## What is needed
Copy every line of the data in which the word "packets" occurs.

## Task input
========================

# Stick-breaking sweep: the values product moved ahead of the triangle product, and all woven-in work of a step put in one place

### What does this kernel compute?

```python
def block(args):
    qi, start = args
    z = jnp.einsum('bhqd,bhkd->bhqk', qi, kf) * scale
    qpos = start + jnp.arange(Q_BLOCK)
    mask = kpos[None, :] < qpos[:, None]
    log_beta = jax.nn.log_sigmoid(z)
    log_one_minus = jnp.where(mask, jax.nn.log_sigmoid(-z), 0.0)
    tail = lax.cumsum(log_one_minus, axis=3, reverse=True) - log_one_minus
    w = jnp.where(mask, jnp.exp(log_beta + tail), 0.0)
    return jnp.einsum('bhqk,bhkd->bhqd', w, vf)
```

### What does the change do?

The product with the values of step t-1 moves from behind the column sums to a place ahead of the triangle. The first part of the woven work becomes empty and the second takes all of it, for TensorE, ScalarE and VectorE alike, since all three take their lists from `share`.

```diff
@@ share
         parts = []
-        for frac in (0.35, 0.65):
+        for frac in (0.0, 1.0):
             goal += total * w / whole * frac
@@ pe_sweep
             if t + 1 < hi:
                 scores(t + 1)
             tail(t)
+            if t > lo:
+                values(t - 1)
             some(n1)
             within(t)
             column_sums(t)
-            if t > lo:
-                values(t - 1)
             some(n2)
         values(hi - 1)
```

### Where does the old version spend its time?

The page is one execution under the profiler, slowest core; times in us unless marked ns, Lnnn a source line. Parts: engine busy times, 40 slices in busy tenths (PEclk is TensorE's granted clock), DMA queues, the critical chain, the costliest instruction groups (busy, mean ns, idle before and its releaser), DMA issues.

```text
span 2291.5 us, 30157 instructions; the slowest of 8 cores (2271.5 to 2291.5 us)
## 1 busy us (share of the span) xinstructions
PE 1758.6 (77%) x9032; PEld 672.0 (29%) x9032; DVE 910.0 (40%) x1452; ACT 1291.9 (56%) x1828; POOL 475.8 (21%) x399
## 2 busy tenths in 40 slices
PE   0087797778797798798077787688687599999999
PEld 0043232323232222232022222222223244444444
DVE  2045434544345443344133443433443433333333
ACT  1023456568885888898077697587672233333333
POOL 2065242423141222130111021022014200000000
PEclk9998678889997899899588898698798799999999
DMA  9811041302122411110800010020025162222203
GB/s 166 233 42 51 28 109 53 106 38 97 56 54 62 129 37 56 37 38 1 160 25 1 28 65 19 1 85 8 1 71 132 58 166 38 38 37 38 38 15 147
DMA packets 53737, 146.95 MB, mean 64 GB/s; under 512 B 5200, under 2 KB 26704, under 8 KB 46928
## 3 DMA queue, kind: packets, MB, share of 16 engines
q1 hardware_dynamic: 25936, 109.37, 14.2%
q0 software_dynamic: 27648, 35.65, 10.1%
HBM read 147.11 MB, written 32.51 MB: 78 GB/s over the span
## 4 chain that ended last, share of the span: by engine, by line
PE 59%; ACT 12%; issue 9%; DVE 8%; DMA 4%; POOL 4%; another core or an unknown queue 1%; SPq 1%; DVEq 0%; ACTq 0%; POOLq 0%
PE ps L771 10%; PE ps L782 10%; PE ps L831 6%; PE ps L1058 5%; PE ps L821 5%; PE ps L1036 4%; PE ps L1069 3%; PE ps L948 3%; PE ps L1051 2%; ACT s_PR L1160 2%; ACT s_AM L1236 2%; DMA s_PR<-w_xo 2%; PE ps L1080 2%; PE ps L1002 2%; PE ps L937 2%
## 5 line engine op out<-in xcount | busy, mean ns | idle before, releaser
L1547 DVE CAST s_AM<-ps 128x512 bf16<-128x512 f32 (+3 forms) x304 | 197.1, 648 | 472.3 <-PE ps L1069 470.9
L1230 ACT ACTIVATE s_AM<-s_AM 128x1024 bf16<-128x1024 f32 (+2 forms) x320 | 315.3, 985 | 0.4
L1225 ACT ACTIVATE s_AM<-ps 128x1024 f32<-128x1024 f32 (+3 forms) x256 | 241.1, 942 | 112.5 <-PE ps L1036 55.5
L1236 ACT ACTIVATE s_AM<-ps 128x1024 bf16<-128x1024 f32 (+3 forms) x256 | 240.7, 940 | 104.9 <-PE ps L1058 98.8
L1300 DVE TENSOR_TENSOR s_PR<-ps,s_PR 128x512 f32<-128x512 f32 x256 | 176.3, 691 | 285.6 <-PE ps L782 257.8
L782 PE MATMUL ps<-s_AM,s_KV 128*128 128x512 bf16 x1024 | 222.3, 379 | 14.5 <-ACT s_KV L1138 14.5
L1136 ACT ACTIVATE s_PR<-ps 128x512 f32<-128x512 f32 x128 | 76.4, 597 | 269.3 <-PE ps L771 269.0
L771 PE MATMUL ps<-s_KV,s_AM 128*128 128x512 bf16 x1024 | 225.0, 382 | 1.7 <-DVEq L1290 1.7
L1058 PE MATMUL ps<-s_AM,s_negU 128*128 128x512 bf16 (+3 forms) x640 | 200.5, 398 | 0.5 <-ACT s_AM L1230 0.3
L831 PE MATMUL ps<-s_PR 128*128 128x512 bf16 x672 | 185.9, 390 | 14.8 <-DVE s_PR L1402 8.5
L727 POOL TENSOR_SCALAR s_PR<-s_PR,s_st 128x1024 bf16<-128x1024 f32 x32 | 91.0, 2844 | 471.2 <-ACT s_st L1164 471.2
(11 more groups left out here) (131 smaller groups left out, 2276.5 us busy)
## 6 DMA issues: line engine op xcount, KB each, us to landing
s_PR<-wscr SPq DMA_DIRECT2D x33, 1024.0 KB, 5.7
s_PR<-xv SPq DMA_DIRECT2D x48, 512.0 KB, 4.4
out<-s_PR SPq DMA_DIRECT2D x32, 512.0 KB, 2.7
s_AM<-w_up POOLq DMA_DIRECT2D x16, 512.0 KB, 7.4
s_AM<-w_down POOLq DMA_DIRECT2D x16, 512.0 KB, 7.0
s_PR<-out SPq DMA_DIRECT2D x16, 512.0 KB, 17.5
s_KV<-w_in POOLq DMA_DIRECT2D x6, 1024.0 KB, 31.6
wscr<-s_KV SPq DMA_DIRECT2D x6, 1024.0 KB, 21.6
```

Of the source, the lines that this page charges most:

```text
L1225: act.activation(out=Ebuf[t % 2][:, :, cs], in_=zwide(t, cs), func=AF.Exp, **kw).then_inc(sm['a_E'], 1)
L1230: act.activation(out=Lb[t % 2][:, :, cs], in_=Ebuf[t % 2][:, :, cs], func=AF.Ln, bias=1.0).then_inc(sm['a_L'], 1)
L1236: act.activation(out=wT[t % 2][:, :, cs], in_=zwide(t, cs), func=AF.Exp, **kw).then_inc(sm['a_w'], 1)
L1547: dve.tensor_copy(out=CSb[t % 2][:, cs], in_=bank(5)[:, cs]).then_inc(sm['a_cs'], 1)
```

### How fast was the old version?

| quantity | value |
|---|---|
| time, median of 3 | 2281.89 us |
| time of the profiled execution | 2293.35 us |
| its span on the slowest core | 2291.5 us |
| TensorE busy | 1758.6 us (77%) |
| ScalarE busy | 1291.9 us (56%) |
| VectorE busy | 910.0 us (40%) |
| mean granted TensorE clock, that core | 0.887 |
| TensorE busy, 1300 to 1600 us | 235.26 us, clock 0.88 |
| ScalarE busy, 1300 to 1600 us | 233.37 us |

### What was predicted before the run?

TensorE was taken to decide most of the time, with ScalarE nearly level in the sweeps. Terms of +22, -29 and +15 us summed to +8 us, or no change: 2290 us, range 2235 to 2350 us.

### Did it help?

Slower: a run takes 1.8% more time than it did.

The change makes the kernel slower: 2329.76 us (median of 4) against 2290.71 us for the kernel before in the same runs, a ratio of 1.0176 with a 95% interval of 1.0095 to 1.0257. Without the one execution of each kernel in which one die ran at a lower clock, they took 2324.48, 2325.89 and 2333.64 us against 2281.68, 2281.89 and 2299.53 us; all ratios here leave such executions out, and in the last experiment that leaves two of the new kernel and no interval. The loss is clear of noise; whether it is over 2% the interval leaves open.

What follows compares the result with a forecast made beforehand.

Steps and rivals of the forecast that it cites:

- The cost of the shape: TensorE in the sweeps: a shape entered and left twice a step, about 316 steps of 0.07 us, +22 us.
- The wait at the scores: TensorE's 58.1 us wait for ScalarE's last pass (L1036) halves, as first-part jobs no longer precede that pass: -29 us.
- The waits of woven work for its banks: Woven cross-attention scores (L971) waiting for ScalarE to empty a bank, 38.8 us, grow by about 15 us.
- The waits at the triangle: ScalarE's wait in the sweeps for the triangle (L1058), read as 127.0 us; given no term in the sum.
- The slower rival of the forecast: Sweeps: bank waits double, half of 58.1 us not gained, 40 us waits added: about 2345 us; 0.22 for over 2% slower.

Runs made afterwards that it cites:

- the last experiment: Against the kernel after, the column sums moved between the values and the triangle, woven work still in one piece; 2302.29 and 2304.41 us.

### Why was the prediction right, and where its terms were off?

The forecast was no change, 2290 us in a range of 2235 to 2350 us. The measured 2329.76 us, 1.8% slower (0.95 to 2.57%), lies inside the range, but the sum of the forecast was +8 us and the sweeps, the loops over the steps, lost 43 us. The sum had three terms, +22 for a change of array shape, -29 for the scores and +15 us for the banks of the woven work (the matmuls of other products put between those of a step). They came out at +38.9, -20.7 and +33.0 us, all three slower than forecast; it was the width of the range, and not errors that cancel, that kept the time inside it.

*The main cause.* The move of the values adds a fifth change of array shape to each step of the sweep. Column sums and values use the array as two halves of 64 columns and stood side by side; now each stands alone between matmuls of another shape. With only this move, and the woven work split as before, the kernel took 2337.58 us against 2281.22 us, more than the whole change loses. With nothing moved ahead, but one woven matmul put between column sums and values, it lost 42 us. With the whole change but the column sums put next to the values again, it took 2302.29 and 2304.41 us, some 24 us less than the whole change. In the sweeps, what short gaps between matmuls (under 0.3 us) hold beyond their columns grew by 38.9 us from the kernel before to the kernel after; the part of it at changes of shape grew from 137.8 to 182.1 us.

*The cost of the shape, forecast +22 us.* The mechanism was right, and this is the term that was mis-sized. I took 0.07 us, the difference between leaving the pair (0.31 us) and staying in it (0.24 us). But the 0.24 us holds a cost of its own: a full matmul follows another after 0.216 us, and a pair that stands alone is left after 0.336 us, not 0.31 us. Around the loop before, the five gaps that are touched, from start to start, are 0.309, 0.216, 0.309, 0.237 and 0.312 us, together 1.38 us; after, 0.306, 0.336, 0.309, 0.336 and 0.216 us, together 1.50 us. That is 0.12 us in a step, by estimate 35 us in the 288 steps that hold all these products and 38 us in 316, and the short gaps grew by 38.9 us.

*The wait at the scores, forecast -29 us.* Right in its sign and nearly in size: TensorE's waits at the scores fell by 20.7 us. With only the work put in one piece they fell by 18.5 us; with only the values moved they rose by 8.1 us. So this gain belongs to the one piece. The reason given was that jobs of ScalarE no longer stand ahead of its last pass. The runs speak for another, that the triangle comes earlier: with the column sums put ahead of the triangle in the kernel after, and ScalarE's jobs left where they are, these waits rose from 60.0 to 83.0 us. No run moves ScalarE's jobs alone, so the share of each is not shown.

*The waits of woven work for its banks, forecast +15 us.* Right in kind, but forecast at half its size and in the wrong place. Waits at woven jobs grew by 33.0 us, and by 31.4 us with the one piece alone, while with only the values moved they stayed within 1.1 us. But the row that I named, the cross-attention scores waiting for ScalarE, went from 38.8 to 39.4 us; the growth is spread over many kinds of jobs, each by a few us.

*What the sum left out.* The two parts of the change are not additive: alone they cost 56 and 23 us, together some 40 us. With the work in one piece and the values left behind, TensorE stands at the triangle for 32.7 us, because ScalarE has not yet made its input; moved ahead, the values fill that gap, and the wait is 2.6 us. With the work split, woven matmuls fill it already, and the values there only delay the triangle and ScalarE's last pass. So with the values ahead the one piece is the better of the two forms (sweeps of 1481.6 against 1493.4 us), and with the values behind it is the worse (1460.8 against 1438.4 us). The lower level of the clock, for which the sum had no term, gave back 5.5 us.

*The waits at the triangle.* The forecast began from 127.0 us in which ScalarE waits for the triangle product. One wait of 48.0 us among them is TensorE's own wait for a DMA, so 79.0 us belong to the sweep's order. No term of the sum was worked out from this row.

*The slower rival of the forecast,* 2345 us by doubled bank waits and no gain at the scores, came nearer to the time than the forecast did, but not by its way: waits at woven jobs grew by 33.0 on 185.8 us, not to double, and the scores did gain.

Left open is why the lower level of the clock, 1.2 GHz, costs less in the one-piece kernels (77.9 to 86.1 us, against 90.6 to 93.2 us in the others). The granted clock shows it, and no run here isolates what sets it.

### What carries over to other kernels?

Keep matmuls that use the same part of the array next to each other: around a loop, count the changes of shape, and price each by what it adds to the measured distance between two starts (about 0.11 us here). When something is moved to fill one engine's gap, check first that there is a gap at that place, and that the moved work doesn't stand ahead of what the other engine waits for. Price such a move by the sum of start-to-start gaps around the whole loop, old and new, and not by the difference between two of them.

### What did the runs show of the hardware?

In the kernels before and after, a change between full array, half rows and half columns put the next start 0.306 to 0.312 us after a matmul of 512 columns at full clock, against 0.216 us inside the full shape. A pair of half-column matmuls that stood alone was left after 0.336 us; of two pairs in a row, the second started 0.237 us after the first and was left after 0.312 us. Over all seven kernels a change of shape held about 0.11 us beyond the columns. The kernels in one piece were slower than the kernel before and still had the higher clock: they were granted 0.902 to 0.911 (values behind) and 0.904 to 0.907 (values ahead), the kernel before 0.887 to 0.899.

========================

## Exercise response
DMA packets 53737, 146.95 MB, mean 64 GB/s; under 512 B 5200, under 2 KB 26704, under 8 KB 46928
## 3 DMA queue, kind: packets, MB, share of 16 engines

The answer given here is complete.